**What is expected**.
From the entries below, copy exactly the lines from the one that contains "2. Aliases. t2" through the one that contains "permuted with them.", both included, and only those.

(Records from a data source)
• • • • •
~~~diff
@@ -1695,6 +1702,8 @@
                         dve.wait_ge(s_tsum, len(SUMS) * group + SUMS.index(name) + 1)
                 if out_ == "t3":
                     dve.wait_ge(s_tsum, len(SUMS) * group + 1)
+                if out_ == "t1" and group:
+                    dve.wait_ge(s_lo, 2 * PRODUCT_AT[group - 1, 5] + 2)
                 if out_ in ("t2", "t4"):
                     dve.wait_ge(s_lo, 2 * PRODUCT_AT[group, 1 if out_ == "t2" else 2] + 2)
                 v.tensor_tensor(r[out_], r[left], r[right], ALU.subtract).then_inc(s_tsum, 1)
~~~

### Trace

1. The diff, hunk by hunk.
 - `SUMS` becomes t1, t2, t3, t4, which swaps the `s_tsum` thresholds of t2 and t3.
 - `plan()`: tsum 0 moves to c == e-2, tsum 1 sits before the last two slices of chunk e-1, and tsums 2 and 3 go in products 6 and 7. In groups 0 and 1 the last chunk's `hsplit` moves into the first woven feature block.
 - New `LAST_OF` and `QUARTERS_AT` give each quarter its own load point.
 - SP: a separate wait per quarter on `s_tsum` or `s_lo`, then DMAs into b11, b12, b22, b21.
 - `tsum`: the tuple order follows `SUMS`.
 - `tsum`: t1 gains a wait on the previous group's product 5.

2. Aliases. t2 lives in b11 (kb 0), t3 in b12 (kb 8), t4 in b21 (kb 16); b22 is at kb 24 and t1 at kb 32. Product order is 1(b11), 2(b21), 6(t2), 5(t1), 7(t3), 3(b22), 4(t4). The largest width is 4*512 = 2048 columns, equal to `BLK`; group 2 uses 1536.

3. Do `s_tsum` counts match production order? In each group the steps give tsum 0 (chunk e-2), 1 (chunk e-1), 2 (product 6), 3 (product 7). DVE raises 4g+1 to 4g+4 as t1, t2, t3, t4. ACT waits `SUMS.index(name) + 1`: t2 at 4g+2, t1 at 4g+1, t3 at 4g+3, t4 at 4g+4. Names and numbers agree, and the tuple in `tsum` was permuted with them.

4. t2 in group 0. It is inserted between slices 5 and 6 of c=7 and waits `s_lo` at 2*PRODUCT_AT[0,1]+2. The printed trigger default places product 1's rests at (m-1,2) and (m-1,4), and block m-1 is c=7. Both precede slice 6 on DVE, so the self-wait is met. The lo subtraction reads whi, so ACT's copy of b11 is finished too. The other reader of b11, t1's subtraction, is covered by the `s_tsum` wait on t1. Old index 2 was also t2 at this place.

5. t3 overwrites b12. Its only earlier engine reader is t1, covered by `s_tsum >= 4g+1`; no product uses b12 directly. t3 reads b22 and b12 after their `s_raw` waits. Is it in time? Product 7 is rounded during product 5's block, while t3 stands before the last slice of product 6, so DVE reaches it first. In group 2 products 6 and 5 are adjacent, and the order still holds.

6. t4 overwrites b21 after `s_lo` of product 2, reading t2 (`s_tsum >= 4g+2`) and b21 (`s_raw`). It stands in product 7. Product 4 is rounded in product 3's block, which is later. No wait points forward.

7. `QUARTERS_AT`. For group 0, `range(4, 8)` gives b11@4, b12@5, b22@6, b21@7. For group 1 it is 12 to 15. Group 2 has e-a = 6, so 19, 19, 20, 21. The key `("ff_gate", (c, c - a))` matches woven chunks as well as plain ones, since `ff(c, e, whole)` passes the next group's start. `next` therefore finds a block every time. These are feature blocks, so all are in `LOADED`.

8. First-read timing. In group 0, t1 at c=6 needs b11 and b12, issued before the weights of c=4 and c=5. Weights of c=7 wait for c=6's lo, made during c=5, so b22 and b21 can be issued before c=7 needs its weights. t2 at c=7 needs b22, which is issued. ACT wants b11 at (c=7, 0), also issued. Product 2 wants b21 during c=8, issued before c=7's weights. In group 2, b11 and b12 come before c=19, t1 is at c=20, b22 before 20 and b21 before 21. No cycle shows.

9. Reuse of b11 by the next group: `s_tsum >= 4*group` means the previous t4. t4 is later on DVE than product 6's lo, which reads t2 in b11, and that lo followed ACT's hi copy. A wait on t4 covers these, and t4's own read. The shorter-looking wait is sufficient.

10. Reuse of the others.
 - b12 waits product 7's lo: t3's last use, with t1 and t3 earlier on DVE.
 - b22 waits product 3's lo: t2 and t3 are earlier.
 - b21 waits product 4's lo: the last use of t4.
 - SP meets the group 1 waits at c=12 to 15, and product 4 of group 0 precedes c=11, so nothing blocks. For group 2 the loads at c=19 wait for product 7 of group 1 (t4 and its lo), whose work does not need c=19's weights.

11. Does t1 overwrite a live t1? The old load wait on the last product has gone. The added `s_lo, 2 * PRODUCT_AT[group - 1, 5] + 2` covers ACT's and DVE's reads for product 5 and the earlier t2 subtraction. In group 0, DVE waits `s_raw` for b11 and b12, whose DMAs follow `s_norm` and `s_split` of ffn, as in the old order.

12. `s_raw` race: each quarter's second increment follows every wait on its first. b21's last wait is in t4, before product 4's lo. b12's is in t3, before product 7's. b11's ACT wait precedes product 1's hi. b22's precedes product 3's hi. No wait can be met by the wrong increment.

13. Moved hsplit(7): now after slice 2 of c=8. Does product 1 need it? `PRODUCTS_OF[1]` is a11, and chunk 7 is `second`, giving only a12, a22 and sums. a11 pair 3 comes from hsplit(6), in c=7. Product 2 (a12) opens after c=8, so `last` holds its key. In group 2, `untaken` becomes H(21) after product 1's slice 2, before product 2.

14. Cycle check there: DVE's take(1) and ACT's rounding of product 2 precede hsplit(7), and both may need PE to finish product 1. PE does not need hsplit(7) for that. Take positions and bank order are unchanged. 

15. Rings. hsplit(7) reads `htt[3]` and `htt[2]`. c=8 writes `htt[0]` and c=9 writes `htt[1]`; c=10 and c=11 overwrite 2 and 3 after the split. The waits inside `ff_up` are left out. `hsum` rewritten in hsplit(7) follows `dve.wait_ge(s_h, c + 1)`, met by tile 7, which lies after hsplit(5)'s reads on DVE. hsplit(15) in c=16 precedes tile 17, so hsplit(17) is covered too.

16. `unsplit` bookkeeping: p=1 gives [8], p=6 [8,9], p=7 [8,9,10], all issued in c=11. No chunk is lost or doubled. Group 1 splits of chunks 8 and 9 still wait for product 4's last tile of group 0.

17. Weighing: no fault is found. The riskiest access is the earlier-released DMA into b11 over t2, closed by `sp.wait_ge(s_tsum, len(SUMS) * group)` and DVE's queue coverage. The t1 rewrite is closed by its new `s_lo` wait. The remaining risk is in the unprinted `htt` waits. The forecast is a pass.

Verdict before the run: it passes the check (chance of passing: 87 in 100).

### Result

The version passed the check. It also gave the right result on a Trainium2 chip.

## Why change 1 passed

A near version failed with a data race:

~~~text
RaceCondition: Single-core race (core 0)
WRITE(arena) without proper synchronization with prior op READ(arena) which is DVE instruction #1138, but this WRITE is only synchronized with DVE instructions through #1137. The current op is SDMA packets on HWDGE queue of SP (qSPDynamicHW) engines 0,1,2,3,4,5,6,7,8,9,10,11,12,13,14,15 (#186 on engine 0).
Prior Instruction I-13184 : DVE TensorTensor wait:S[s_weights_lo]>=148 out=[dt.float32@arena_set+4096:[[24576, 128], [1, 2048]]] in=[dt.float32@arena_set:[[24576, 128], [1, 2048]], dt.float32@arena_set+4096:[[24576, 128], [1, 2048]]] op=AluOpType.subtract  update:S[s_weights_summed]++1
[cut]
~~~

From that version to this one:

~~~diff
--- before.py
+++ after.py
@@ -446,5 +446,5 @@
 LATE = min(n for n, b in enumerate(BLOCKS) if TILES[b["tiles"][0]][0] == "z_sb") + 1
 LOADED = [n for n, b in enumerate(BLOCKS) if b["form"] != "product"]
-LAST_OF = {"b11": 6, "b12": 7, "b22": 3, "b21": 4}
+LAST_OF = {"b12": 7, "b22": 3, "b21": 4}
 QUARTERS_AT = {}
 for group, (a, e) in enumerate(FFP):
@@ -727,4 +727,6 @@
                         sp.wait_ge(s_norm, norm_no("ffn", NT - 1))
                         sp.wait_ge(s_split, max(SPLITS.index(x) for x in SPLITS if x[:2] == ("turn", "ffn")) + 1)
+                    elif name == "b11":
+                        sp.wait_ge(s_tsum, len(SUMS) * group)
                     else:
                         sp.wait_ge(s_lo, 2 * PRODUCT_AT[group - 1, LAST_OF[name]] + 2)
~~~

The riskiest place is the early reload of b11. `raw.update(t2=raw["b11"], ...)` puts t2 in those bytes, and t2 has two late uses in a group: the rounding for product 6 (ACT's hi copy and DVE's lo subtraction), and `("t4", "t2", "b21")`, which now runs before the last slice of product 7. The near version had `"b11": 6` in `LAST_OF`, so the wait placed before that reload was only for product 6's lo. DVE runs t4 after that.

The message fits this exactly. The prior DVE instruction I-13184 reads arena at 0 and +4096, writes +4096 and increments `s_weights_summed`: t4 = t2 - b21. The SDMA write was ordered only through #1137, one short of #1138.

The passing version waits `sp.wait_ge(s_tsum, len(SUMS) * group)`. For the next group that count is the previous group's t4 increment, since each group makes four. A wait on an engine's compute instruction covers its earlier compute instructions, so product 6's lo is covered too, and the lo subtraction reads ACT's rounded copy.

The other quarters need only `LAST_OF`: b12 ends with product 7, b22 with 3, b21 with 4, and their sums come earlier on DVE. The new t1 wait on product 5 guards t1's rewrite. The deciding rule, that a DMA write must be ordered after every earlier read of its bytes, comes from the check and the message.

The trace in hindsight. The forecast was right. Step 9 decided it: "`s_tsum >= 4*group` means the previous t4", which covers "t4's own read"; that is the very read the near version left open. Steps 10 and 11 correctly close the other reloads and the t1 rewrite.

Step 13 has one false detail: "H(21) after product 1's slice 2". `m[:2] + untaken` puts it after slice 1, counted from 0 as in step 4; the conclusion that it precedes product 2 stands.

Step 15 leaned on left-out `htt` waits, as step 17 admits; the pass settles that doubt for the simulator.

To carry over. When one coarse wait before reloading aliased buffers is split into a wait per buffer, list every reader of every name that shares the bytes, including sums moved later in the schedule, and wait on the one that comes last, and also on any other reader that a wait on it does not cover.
• • • • •
**Answer area**.
2. Aliases. t2 lives in b11 (kb 0), t3 in b12 (kb 8), t4 in b21 (kb 16); b22 is at kb 24 and t1 at kb 32. Product order is 1(b11), 2(b21), 6(t2), 5(t1), 7(t3), 3(b22), 4(t4). The largest width is 4*512 = 2048 columns, equal to `BLK`; group 2 uses 1536.

3. Do `s_tsum` counts match production order? In each group the steps give tsum 0 (chunk e-2), 1 (chunk e-1), 2 (product 6), 3 (product 7). DVE raises 4g+1 to 4g+4 as t1, t2, t3, t4. ACT waits `SUMS.index(name) + 1`: t2 at 4g+2, t1 at 4g+1, t3 at 4g+3, t4 at 4g+4. Names and numbers agree, and the tuple in `tsum` was permuted with them.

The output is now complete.